▸ WORK INSTRUCTION
Each line of the entries that mentions the string "tokens" needs to be reported.
::::::
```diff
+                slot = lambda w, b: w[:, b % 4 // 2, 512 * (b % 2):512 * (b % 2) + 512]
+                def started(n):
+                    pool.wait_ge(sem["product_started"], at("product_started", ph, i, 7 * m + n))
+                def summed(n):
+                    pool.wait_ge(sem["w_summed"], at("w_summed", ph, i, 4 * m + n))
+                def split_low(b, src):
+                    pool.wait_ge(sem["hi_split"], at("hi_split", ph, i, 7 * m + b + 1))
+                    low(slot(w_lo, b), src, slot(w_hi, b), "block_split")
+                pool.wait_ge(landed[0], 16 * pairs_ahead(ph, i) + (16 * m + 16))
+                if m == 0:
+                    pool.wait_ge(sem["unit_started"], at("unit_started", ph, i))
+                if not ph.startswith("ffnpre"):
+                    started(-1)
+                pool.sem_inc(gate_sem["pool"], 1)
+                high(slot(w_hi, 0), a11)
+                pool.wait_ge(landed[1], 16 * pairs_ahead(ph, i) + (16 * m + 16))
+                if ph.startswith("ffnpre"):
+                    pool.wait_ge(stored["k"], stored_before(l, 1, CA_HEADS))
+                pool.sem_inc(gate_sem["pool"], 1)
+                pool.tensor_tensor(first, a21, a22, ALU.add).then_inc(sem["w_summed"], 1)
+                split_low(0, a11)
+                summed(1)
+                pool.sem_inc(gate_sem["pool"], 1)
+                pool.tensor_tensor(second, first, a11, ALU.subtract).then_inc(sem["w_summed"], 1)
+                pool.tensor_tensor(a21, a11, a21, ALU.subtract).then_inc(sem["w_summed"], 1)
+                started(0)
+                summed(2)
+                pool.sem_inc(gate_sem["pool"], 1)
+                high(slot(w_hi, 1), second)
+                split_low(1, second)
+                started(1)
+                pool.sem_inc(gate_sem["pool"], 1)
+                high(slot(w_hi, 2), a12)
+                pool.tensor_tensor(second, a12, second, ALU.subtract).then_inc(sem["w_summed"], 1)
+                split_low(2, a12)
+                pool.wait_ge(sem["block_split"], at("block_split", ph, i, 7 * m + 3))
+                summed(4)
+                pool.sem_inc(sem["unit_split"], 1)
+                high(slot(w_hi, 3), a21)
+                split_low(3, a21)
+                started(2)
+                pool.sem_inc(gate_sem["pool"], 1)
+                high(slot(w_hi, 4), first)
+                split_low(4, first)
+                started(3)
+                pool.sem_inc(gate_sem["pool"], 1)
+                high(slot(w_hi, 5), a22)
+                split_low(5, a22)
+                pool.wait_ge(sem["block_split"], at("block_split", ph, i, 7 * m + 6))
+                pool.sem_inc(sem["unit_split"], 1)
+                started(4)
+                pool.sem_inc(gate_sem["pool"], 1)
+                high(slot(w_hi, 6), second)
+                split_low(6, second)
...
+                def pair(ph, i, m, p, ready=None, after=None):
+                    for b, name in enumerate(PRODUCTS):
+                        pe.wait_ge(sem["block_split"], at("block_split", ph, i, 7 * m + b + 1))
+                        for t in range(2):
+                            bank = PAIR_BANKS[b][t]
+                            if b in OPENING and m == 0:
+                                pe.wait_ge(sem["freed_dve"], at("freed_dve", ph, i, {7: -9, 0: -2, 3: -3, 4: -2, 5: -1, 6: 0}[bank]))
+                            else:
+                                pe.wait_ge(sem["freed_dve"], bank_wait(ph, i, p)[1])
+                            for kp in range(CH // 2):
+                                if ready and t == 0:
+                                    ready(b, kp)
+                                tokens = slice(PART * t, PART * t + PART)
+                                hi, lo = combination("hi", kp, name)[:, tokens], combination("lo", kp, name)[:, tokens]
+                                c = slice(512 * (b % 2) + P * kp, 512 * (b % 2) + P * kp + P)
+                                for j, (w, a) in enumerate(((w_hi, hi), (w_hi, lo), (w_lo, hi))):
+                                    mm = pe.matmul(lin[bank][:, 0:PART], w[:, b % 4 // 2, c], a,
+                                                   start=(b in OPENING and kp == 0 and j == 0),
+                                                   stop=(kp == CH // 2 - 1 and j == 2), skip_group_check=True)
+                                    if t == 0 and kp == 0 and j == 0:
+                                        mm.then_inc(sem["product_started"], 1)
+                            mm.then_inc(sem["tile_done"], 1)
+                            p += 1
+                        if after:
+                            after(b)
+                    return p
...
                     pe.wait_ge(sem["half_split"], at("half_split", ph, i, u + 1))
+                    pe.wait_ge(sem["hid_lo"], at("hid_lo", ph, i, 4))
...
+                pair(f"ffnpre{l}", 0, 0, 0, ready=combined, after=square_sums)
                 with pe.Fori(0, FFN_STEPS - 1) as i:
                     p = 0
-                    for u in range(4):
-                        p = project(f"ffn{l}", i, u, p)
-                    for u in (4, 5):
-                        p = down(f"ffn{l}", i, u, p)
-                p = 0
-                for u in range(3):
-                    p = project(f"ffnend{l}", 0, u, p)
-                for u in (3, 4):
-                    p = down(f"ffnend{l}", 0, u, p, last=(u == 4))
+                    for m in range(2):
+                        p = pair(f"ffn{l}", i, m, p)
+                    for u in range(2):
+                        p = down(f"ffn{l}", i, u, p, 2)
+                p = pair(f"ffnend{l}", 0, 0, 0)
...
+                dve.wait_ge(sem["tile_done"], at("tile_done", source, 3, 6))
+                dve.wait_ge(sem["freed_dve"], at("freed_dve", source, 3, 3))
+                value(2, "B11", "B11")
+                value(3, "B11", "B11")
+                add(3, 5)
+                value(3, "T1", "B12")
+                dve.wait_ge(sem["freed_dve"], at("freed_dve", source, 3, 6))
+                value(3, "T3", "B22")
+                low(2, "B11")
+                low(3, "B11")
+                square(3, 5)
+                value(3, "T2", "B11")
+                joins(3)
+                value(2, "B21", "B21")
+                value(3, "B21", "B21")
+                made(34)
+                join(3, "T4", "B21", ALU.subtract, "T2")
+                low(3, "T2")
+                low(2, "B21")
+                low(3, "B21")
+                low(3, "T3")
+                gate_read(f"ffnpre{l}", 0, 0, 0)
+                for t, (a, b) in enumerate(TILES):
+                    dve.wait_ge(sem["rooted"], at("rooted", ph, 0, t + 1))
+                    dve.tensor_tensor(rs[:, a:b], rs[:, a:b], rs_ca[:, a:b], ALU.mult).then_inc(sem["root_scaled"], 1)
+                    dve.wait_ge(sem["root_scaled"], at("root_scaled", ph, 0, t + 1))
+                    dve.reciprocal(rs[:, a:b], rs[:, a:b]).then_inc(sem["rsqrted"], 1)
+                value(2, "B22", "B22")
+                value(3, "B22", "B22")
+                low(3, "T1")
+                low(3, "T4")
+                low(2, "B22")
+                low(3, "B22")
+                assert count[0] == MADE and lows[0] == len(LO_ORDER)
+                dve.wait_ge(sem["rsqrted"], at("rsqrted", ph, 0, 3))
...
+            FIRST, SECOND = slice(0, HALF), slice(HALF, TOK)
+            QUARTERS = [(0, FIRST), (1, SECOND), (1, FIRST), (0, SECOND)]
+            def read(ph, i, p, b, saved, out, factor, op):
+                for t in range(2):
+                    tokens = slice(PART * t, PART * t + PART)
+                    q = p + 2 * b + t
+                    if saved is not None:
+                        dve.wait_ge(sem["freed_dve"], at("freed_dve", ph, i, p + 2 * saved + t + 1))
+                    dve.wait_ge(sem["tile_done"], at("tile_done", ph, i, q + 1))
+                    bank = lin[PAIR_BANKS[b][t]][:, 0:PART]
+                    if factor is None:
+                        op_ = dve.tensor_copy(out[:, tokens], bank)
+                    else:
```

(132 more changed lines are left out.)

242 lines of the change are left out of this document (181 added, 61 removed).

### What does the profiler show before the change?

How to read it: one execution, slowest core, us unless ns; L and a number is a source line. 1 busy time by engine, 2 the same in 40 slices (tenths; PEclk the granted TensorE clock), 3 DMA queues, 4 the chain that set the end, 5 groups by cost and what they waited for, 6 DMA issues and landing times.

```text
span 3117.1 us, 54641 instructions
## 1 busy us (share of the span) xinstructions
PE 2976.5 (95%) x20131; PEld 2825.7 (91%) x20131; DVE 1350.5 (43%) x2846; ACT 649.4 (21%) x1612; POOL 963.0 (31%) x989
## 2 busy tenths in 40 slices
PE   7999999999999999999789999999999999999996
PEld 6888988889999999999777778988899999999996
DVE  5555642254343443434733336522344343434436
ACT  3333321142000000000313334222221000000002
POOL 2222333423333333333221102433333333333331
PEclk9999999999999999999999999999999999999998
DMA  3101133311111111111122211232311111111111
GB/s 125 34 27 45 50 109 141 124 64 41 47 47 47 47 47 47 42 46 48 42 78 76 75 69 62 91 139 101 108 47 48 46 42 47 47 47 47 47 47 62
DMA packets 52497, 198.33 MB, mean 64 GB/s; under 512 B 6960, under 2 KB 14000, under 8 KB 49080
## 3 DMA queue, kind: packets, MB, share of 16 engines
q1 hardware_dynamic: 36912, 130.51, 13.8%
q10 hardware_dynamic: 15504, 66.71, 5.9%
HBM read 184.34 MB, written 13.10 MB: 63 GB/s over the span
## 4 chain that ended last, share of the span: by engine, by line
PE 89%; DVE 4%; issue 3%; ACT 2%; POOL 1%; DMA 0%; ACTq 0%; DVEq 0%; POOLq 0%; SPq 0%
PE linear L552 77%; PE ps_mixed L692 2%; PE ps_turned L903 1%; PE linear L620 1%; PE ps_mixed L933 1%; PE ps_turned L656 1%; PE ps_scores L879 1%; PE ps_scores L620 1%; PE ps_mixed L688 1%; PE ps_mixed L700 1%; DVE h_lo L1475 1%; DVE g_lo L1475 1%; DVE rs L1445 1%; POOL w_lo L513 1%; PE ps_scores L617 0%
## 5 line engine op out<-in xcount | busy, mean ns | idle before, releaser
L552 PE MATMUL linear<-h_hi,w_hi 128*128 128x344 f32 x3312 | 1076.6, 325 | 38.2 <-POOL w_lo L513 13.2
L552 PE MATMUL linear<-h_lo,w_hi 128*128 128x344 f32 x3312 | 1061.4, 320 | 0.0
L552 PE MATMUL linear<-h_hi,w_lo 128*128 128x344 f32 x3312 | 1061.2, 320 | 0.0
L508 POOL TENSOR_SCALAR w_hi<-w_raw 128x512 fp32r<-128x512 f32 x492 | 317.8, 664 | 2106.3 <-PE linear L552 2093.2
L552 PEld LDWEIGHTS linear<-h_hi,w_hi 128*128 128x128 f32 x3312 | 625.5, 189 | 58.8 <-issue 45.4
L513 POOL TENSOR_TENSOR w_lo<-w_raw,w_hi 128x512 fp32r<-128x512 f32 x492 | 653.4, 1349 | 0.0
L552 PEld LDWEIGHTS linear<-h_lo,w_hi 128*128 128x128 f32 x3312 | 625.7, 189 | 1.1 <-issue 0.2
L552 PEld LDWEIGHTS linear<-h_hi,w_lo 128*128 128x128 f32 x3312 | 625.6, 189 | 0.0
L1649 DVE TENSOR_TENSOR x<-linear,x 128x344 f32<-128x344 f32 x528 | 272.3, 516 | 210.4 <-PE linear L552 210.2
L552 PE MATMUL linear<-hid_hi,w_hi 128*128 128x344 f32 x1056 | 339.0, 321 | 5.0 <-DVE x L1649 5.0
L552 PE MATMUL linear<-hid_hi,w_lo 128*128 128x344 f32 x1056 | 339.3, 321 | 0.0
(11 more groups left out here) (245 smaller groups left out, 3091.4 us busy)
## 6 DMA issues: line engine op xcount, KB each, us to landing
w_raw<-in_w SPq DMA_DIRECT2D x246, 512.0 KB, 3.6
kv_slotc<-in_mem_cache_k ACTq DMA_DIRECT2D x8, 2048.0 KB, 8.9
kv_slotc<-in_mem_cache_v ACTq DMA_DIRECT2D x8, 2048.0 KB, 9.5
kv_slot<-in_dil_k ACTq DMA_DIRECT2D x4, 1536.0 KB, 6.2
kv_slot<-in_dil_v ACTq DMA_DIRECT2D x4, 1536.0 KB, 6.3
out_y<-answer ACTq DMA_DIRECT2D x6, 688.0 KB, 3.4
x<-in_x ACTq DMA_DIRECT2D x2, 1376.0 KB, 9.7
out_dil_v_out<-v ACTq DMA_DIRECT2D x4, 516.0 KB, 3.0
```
::::::
▸ THE ANSWER
+                                tokens = slice(PART * t, PART * t + PART)
+                                hi, lo = combination("hi", kp, name)[:, tokens], combination("lo", kp, name)[:, tokens]
+                    tokens = slice(PART * t, PART * t + PART)
+                        op_ = dve.tensor_copy(out[:, tokens], bank)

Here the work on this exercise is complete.